● Exercise directions:
Repeat the whole listing below, word for word.

* * * * * * * * *

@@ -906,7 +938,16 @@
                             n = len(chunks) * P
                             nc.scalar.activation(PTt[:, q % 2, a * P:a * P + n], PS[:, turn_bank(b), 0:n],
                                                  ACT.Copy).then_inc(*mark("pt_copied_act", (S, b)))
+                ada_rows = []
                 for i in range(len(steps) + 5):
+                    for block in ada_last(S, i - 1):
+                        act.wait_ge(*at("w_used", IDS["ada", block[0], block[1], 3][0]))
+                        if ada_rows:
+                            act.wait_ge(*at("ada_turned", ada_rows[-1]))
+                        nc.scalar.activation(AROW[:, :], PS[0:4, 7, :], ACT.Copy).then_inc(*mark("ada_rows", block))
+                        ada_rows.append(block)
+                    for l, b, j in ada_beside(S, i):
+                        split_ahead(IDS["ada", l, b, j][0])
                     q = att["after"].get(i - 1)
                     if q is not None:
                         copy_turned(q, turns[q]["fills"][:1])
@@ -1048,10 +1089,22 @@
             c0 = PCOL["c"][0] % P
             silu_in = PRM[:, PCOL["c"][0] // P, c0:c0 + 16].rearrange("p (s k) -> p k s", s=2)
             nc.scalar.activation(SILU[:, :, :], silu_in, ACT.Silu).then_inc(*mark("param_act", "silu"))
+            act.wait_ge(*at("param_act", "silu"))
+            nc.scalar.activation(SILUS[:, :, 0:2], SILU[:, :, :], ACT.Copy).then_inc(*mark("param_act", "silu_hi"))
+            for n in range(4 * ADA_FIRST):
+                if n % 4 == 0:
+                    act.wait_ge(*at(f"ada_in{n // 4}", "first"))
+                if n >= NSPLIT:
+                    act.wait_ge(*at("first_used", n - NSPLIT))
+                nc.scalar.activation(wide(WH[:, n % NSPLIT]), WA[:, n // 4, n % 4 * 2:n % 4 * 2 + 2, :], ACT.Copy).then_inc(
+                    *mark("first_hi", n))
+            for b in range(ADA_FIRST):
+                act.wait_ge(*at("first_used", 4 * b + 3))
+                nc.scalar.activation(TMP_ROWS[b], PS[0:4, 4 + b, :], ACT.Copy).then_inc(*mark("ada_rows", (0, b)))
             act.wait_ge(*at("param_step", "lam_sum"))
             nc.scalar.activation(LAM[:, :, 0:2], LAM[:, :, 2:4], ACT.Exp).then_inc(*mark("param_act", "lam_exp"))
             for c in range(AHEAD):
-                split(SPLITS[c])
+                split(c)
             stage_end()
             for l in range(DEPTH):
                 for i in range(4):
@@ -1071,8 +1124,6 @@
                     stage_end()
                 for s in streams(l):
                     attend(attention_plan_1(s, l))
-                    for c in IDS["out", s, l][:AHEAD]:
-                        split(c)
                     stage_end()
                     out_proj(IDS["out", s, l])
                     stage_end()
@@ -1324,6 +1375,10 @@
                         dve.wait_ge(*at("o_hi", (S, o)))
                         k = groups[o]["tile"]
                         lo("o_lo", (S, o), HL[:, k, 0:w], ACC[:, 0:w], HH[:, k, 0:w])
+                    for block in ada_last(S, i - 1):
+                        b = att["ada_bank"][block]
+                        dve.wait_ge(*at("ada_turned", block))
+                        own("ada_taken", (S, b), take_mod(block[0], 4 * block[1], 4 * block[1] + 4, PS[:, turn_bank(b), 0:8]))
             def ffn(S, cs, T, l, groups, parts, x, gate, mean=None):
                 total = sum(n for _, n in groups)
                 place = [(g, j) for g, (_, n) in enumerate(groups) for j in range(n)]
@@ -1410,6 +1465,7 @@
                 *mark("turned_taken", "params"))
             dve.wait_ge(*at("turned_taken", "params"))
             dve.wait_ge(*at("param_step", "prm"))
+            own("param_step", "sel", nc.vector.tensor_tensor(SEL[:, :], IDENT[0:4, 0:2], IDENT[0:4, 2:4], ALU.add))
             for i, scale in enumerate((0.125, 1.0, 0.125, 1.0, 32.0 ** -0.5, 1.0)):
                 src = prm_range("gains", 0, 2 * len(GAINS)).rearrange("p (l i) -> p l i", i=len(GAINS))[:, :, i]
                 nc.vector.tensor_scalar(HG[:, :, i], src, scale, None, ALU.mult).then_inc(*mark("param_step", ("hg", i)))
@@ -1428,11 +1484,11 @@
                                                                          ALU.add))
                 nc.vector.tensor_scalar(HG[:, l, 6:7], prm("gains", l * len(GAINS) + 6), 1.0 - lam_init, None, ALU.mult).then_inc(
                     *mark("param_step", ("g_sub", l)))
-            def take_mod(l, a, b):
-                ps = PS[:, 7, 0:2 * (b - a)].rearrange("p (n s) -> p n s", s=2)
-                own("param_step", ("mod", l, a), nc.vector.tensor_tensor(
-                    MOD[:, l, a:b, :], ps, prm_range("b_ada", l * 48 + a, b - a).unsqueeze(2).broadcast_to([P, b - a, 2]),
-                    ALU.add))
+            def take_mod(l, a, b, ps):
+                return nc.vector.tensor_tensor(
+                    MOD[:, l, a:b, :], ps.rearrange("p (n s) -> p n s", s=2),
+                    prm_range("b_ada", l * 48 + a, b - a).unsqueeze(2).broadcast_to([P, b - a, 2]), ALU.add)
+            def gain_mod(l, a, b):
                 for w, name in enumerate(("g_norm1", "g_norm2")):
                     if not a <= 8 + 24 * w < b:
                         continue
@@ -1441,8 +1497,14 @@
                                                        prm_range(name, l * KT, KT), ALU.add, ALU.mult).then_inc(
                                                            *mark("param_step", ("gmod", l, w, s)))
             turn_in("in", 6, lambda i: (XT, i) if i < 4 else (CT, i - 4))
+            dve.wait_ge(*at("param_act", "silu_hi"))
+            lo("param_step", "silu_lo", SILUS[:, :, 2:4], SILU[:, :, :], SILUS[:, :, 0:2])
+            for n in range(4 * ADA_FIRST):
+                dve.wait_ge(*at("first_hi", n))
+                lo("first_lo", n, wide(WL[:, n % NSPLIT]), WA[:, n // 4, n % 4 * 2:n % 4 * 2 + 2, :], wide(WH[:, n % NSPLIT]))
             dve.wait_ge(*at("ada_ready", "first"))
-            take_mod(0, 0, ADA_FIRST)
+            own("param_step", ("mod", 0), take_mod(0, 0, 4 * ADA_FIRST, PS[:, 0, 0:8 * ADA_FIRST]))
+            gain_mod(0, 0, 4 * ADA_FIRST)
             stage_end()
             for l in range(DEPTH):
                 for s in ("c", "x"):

* * * * * * * * *

● Finished task:
@@ -906,7 +938,16 @@
                             n = len(chunks) * P
                             nc.scalar.activation(PTt[:, q % 2, a * P:a * P + n], PS[:, turn_bank(b), 0:n],
                                                  ACT.Copy).then_inc(*mark("pt_copied_act", (S, b)))
+                ada_rows = []
                 for i in range(len(steps) + 5):
+                    for block in ada_last(S, i - 1):
+                        act.wait_ge(*at("w_used", IDS["ada", block[0], block[1], 3][0]))
+                        if ada_rows:
+                            act.wait_ge(*at("ada_turned", ada_rows[-1]))
+                        nc.scalar.activation(AROW[:, :], PS[0:4, 7, :], ACT.Copy).then_inc(*mark("ada_rows", block))
+                        ada_rows.append(block)
+                    for l, b, j in ada_beside(S, i):
+                        split_ahead(IDS["ada", l, b, j][0])
                     q = att["after"].get(i - 1)
                     if q is not None:
                         copy_turned(q, turns[q]["fills"][:1])
@@ -1048,10 +1089,22 @@
             c0 = PCOL["c"][0] % P
             silu_in = PRM[:, PCOL["c"][0] // P, c0:c0 + 16].rearrange("p (s k) -> p k s", s=2)
             nc.scalar.activation(SILU[:, :, :], silu_in, ACT.Silu).then_inc(*mark("param_act", "silu"))
+            act.wait_ge(*at("param_act", "silu"))
+            nc.scalar.activation(SILUS[:, :, 0:2], SILU[:, :, :], ACT.Copy).then_inc(*mark("param_act", "silu_hi"))
+            for n in range(4 * ADA_FIRST):
+                if n % 4 == 0:
+                    act.wait_ge(*at(f"ada_in{n // 4}", "first"))
+                if n >= NSPLIT:
+                    act.wait_ge(*at("first_used", n - NSPLIT))
+                nc.scalar.activation(wide(WH[:, n % NSPLIT]), WA[:, n // 4, n % 4 * 2:n % 4 * 2 + 2, :], ACT.Copy).then_inc(
+                    *mark("first_hi", n))
+            for b in range(ADA_FIRST):
+                act.wait_ge(*at("first_used", 4 * b + 3))
+                nc.scalar.activation(TMP_ROWS[b], PS[0:4, 4 + b, :], ACT.Copy).then_inc(*mark("ada_rows", (0, b)))
             act.wait_ge(*at("param_step", "lam_sum"))
             nc.scalar.activation(LAM[:, :, 0:2], LAM[:, :, 2:4], ACT.Exp).then_inc(*mark("param_act", "lam_exp"))
             for c in range(AHEAD):
-                split(SPLITS[c])
+                split(c)
             stage_end()
             for l in range(DEPTH):
                 for i in range(4):
@@ -1071,8 +1124,6 @@
                     stage_end()
                 for s in streams(l):
                     attend(attention_plan_1(s, l))
-                    for c in IDS["out", s, l][:AHEAD]:
-                        split(c)
                     stage_end()
                     out_proj(IDS["out", s, l])
                     stage_end()
@@ -1324,6 +1375,10 @@
                         dve.wait_ge(*at("o_hi", (S, o)))
                         k = groups[o]["tile"]
                         lo("o_lo", (S, o), HL[:, k, 0:w], ACC[:, 0:w], HH[:, k, 0:w])
+                    for block in ada_last(S, i - 1):
+                        b = att["ada_bank"][block]
+                        dve.wait_ge(*at("ada_turned", block))
+                        own("ada_taken", (S, b), take_mod(block[0], 4 * block[1], 4 * block[1] + 4, PS[:, turn_bank(b), 0:8]))
             def ffn(S, cs, T, l, groups, parts, x, gate, mean=None):
                 total = sum(n for _, n in groups)
                 place = [(g, j) for g, (_, n) in enumerate(groups) for j in range(n)]
@@ -1410,6 +1465,7 @@
                 *mark("turned_taken", "params"))
             dve.wait_ge(*at("turned_taken", "params"))
             dve.wait_ge(*at("param_step", "prm"))
+            own("param_step", "sel", nc.vector.tensor_tensor(SEL[:, :], IDENT[0:4, 0:2], IDENT[0:4, 2:4], ALU.add))
             for i, scale in enumerate((0.125, 1.0, 0.125, 1.0, 32.0 ** -0.5, 1.0)):
                 src = prm_range("gains", 0, 2 * len(GAINS)).rearrange("p (l i) -> p l i", i=len(GAINS))[:, :, i]
                 nc.vector.tensor_scalar(HG[:, :, i], src, scale, None, ALU.mult).then_inc(*mark("param_step", ("hg", i)))
@@ -1428,11 +1484,11 @@
                                                                          ALU.add))
                 nc.vector.tensor_scalar(HG[:, l, 6:7], prm("gains", l * len(GAINS) + 6), 1.0 - lam_init, None, ALU.mult).then_inc(
                     *mark("param_step", ("g_sub", l)))
-            def take_mod(l, a, b):
-                ps = PS[:, 7, 0:2 * (b - a)].rearrange("p (n s) -> p n s", s=2)
-                own("param_step", ("mod", l, a), nc.vector.tensor_tensor(
-                    MOD[:, l, a:b, :], ps, prm_range("b_ada", l * 48 + a, b - a).unsqueeze(2).broadcast_to([P, b - a, 2]),
-                    ALU.add))
+            def take_mod(l, a, b, ps):
+                return nc.vector.tensor_tensor(
+                    MOD[:, l, a:b, :], ps.rearrange("p (n s) -> p n s", s=2),
+                    prm_range("b_ada", l * 48 + a, b - a).unsqueeze(2).broadcast_to([P, b - a, 2]), ALU.add)
+            def gain_mod(l, a, b):
                 for w, name in enumerate(("g_norm1", "g_norm2")):
                     if not a <= 8 + 24 * w < b:
                         continue
@@ -1441,8 +1497,14 @@
                                                        prm_range(name, l * KT, KT), ALU.add, ALU.mult).then_inc(
                                                            *mark("param_step", ("gmod", l, w, s)))
             turn_in("in", 6, lambda i: (XT, i) if i < 4 else (CT, i - 4))
+            dve.wait_ge(*at("param_act", "silu_hi"))
+            lo("param_step", "silu_lo", SILUS[:, :, 2:4], SILU[:, :, :], SILUS[:, :, 0:2])
+            for n in range(4 * ADA_FIRST):
+                dve.wait_ge(*at("first_hi", n))
+                lo("first_lo", n, wide(WL[:, n % NSPLIT]), WA[:, n // 4, n % 4 * 2:n % 4 * 2 + 2, :], wide(WH[:, n % NSPLIT]))
             dve.wait_ge(*at("ada_ready", "first"))
-            take_mod(0, 0, ADA_FIRST)
+            own("param_step", ("mod", 0), take_mod(0, 0, 4 * ADA_FIRST, PS[:, 0, 0:8 * ADA_FIRST]))
+            gain_mod(0, 0, 4 * ADA_FIRST)
             stage_end()
             for l in range(DEPTH):
                 for s in ("c", "x"):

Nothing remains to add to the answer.